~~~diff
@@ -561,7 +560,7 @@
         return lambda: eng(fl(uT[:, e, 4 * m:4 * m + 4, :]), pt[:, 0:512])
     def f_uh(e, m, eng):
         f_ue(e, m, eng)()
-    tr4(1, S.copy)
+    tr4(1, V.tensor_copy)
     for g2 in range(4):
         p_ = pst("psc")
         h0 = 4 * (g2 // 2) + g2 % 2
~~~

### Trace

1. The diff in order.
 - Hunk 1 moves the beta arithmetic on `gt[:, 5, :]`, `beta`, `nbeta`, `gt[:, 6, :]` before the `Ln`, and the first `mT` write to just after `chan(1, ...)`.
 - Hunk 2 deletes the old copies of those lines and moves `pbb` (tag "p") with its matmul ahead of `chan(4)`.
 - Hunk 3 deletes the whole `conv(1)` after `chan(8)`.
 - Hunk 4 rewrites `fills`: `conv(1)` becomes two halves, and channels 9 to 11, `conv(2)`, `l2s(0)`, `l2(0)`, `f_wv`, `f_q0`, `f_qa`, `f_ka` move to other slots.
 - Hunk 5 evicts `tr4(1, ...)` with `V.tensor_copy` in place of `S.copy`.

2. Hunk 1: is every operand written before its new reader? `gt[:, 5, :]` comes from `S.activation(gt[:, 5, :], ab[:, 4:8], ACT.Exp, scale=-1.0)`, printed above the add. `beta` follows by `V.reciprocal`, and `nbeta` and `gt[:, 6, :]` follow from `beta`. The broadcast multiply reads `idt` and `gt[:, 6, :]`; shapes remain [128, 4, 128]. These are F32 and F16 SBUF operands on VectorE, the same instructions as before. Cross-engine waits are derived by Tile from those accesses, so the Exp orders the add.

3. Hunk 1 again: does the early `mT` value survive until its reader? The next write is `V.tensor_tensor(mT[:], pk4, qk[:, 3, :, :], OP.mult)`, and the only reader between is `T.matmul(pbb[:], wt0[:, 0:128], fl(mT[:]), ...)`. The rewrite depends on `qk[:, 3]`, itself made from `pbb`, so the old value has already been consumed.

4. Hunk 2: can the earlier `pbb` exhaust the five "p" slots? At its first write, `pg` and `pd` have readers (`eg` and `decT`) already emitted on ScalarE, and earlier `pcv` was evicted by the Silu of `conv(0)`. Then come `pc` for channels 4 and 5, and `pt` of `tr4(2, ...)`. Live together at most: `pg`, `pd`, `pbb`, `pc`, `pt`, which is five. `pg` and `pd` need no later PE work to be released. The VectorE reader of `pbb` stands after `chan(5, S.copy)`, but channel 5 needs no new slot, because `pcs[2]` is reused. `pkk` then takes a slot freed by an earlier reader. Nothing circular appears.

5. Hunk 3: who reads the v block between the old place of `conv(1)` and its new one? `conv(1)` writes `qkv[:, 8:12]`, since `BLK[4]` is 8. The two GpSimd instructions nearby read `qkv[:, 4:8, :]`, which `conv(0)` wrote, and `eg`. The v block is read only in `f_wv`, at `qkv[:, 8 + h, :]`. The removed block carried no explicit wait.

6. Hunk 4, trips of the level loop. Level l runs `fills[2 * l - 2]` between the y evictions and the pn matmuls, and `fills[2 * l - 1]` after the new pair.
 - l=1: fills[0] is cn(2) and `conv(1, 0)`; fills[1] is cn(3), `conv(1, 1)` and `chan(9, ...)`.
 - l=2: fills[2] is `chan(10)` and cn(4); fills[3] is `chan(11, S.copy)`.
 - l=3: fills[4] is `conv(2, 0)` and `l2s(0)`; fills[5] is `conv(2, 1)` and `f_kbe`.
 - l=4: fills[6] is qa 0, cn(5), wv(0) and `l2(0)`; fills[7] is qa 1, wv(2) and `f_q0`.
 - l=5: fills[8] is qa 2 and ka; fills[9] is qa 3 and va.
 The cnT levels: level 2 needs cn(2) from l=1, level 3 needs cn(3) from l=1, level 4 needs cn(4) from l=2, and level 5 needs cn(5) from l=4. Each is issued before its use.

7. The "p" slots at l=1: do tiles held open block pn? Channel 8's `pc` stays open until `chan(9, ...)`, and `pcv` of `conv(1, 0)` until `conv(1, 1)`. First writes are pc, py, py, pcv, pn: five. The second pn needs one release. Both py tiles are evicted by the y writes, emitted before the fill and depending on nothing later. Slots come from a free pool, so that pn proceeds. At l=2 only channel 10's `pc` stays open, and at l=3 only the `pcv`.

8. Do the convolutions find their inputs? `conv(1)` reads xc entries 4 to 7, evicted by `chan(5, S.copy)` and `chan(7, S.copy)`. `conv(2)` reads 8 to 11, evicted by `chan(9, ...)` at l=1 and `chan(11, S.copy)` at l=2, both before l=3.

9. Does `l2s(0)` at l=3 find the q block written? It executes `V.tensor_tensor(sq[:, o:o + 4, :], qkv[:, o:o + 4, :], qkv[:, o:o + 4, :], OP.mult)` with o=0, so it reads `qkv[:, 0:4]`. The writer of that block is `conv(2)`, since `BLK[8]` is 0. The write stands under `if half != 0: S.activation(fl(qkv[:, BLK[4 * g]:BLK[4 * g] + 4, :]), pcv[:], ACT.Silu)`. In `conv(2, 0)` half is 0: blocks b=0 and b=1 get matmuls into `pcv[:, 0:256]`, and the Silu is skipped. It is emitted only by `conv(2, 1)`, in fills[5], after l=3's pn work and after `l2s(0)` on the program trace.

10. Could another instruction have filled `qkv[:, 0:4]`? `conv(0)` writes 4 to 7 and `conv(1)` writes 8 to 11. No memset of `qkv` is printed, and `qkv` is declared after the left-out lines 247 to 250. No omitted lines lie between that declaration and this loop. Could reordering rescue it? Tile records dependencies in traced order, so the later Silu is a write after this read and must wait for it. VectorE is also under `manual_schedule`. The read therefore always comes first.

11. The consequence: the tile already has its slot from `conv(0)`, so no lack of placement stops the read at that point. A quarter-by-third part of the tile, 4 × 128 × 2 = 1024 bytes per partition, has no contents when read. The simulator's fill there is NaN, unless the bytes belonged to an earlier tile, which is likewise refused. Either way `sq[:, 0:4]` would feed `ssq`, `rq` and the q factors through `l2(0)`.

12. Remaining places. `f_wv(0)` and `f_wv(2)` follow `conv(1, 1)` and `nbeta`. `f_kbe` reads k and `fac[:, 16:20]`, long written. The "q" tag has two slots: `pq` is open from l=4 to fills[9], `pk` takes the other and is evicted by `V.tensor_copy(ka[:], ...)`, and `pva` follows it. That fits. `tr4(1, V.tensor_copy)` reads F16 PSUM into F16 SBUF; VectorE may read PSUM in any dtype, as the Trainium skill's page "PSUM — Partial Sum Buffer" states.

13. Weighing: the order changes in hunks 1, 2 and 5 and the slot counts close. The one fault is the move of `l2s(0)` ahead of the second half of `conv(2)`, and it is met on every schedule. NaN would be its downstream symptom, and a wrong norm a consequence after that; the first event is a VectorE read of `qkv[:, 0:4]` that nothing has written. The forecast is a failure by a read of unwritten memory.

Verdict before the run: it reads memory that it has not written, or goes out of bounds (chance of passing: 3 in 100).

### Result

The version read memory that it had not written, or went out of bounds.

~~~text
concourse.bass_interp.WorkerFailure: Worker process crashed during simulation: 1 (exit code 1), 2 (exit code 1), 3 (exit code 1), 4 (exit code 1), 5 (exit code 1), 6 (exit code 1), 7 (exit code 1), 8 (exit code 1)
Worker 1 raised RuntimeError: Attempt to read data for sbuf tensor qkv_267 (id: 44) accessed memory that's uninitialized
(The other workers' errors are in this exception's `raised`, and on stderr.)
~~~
+--
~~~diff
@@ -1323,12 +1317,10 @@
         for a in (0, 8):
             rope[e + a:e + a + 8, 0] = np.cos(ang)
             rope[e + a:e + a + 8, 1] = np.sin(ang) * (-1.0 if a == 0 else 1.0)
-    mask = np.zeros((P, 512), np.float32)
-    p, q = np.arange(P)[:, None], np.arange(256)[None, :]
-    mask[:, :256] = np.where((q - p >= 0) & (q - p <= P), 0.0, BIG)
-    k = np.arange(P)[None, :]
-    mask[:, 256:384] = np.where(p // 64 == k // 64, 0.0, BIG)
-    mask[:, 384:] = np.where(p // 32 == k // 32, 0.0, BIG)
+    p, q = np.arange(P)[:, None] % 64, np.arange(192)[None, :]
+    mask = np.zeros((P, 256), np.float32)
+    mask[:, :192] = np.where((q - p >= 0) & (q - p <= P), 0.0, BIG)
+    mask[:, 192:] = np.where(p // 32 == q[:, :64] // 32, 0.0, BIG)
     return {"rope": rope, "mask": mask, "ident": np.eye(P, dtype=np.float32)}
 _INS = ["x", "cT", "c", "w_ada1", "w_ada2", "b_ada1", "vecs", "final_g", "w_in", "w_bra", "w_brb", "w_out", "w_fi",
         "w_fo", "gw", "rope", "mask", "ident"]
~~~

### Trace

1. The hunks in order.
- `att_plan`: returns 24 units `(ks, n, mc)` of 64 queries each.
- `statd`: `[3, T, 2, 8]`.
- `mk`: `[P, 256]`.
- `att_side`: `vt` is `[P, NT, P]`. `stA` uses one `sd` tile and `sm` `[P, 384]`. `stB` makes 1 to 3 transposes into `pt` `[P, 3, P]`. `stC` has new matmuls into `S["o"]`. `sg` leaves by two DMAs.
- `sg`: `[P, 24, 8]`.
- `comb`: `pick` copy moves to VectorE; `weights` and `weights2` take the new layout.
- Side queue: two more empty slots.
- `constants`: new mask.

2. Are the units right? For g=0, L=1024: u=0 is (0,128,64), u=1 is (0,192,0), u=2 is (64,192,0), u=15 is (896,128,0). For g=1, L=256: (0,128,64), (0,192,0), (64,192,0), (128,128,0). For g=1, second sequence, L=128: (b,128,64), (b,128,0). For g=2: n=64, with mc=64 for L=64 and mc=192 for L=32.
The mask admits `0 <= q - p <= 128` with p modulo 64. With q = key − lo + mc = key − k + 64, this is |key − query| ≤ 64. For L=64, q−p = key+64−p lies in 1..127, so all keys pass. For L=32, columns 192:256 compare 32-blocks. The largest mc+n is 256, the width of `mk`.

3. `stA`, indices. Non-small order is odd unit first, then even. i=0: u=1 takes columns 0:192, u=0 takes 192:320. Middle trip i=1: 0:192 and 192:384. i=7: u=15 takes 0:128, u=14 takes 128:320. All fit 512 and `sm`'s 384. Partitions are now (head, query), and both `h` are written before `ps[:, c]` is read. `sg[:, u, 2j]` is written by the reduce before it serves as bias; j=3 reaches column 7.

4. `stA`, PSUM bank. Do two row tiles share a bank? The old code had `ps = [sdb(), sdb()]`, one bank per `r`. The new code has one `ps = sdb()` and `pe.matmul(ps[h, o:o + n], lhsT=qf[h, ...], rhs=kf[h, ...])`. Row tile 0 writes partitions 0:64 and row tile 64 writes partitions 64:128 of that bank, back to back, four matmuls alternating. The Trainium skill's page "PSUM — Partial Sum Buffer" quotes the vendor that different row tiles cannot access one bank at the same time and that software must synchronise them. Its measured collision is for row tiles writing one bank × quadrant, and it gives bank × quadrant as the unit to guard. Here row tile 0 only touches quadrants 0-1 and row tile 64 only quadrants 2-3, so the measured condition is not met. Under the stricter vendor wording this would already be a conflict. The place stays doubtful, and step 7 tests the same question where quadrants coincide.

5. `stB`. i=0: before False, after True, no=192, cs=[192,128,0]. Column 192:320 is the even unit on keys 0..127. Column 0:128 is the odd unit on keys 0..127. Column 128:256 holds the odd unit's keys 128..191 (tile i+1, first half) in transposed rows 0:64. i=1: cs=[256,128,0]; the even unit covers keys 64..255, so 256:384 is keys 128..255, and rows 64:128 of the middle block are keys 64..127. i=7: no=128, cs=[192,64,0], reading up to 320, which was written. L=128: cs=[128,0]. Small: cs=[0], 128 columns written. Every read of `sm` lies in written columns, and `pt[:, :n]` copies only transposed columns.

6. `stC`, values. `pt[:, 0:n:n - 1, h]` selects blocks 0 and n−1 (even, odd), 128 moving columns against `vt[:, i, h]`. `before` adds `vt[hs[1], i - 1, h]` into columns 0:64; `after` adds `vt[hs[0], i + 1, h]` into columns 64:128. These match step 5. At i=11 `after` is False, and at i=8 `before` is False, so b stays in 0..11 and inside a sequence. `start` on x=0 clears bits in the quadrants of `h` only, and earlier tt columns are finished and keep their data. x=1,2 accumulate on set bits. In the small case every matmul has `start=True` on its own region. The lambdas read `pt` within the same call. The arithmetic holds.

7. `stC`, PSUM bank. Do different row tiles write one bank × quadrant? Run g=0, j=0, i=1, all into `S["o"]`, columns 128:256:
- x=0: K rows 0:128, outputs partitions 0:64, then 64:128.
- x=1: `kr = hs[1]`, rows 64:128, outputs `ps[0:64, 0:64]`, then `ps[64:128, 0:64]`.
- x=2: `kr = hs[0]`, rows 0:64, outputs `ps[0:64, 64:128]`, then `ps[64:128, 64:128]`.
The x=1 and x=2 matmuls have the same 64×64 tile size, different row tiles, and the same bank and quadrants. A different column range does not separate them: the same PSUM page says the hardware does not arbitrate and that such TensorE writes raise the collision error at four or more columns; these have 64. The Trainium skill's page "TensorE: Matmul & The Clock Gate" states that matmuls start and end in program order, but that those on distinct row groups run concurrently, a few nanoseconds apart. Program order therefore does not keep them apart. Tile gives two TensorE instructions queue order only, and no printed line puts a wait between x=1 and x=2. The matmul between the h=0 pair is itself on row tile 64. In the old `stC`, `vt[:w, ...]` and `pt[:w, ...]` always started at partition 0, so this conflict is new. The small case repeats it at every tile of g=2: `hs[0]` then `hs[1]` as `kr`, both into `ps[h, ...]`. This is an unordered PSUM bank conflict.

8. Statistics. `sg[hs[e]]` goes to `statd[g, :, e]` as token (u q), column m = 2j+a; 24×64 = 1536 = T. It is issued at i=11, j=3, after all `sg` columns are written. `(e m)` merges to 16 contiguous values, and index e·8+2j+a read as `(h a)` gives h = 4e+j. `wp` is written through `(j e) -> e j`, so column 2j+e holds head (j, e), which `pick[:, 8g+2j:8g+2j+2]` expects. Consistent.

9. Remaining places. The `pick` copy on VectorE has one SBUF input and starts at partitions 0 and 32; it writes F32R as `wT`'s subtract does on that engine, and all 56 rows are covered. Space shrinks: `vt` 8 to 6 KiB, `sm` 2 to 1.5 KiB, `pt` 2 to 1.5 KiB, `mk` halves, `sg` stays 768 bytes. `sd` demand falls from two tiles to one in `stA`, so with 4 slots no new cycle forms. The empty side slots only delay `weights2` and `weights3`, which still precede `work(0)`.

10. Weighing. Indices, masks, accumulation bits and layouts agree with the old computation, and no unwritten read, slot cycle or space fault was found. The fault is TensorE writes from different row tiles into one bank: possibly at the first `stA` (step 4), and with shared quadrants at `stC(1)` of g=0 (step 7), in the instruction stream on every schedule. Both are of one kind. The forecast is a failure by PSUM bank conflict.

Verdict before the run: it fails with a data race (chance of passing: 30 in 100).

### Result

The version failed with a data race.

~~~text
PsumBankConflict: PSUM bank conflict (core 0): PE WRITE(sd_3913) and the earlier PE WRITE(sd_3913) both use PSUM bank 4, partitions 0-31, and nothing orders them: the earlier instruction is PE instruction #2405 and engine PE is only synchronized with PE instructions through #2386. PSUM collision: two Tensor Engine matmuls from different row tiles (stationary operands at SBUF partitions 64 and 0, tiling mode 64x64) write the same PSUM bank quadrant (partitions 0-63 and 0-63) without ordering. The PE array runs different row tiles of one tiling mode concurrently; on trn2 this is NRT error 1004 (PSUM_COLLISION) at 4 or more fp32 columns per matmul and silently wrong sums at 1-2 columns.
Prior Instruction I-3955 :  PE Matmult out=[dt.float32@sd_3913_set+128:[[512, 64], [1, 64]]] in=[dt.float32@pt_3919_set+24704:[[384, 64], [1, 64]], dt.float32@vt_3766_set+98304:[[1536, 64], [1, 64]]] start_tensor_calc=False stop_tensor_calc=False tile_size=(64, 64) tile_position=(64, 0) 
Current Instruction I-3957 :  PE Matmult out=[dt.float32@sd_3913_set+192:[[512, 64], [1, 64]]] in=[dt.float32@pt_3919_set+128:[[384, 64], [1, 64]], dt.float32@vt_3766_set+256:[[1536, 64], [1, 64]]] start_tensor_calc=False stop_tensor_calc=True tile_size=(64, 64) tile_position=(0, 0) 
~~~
+--
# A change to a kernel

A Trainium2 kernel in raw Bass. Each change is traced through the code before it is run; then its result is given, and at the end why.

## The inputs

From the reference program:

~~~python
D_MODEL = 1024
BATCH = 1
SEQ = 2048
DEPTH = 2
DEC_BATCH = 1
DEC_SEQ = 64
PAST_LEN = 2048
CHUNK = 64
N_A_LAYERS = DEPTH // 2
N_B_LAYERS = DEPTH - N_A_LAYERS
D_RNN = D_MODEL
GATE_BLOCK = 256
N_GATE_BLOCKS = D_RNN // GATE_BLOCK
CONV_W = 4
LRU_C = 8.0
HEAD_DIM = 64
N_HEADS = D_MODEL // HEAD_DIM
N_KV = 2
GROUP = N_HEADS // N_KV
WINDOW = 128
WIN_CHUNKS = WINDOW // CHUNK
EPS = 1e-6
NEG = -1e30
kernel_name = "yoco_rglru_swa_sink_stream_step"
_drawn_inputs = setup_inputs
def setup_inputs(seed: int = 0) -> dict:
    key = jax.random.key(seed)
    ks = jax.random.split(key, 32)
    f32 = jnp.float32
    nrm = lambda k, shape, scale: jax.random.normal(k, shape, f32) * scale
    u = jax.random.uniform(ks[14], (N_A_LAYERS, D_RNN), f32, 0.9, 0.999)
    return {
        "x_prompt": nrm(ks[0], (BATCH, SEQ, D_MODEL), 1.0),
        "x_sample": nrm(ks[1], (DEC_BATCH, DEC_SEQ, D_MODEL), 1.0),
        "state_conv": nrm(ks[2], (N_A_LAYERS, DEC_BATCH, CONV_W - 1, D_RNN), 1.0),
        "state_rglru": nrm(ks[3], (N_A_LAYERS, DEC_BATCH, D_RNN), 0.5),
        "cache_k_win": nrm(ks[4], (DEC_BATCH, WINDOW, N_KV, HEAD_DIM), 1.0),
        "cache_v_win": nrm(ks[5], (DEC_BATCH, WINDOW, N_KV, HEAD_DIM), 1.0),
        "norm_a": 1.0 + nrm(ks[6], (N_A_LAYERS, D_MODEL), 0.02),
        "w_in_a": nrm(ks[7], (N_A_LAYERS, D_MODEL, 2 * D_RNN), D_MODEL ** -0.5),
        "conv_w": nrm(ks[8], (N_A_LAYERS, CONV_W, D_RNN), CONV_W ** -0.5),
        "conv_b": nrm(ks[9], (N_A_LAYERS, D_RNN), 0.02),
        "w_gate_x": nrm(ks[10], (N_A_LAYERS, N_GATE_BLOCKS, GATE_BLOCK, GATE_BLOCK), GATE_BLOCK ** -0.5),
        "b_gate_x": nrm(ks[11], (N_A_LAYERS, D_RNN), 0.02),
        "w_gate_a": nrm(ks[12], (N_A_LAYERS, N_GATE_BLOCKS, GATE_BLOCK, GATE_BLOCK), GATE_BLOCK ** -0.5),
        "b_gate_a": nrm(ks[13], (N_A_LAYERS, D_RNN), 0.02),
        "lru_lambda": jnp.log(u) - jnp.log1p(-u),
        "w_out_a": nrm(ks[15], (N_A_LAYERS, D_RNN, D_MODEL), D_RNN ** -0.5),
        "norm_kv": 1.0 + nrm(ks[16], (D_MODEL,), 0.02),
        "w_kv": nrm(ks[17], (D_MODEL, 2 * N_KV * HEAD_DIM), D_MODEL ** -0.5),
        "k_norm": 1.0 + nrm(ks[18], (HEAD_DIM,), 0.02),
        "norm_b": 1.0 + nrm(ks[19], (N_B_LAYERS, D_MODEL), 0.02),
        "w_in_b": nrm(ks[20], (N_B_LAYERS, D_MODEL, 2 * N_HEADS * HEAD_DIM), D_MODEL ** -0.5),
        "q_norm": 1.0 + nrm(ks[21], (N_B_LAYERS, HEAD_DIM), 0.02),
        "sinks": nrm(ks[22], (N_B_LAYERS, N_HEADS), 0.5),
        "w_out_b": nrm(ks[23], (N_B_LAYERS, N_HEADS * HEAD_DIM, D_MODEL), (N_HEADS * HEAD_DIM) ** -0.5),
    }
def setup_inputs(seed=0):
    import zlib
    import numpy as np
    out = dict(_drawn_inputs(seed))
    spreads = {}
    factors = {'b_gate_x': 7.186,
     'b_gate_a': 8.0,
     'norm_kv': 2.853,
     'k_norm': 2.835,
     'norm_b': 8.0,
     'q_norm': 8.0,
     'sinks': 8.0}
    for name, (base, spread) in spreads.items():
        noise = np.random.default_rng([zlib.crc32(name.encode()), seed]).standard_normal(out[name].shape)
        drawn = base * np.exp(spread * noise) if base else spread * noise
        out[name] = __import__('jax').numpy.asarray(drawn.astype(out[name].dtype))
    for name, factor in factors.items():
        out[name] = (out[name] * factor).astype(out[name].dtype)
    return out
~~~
+--
Exercise
Look through the data above and return exactly the lines from the one that contains "2. Are the units" to the one that contains "reaches column 7.", inclusive, with nothing else.

Response
2. Are the units right? For g=0, L=1024: u=0 is (0,128,64), u=1 is (0,192,0), u=2 is (64,192,0), u=15 is (896,128,0). For g=1, L=256: (0,128,64), (0,192,0), (64,192,0), (128,128,0). For g=1, second sequence, L=128: (b,128,64), (b,128,0). For g=2: n=64, with mc=64 for L=64 and mc=192 for L=32.
The mask admits `0 <= q - p <= 128` with p modulo 64. With q = key − lo + mc = key − k + 64, this is |key − query| ≤ 64. For L=64, q−p = key+64−p lies in 1..127, so all keys pass. For L=32, columns 192:256 compare 32-blocks. The largest mc+n is 256, the width of `mk`.

3. `stA`, indices. Non-small order is odd unit first, then even. i=0: u=1 takes columns 0:192, u=0 takes 192:320. Middle trip i=1: 0:192 and 192:384. i=7: u=15 takes 0:128, u=14 takes 128:320. All fit 512 and `sm`'s 384. Partitions are now (head, query), and both `h` are written before `ps[:, c]` is read. `sg[:, u, 2j]` is written by the reduce before it serves as bias; j=3 reaches column 7.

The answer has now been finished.